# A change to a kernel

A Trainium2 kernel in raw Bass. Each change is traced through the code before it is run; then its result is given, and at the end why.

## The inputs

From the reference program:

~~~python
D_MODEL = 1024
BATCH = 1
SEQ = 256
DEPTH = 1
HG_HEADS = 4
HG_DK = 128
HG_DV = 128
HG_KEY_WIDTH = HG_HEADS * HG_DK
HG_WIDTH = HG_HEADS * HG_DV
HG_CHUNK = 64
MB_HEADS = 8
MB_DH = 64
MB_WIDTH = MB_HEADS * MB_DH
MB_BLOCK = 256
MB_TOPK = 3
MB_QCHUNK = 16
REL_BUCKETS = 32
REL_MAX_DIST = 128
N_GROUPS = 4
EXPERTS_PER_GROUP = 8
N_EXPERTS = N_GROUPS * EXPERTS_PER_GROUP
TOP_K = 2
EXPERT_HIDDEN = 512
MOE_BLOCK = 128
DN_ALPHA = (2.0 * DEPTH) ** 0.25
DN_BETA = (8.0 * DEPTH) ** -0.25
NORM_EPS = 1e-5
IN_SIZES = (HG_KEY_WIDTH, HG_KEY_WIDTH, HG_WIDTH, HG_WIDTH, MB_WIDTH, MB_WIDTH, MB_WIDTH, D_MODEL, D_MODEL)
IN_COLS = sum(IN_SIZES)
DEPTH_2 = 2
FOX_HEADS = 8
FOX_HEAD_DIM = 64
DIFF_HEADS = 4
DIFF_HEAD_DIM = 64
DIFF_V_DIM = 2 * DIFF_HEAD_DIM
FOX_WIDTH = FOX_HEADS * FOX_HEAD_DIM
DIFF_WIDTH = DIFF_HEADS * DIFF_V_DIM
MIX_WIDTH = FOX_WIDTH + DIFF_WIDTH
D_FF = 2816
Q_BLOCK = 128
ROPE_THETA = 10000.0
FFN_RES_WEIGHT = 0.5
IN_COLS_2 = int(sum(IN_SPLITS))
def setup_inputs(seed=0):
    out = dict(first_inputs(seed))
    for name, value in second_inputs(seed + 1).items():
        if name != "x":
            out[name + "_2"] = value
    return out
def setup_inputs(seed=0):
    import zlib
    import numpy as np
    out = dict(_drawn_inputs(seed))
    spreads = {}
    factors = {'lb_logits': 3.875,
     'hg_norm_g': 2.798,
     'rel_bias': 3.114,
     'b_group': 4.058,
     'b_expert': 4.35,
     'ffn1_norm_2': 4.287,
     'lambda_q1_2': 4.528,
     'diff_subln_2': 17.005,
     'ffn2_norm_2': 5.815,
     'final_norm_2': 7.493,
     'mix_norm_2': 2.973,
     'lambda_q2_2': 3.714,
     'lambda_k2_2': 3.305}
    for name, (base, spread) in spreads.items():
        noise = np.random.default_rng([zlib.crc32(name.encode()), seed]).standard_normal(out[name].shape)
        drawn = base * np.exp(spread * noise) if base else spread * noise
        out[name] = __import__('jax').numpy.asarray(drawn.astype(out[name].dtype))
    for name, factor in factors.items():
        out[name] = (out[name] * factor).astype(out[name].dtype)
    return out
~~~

Work request
Lines of the material may hold the string "base". Copy each one that does.

Exercise result
    for name, (base, spread) in spreads.items():
        drawn = base * np.exp(spread * noise) if base else spread * noise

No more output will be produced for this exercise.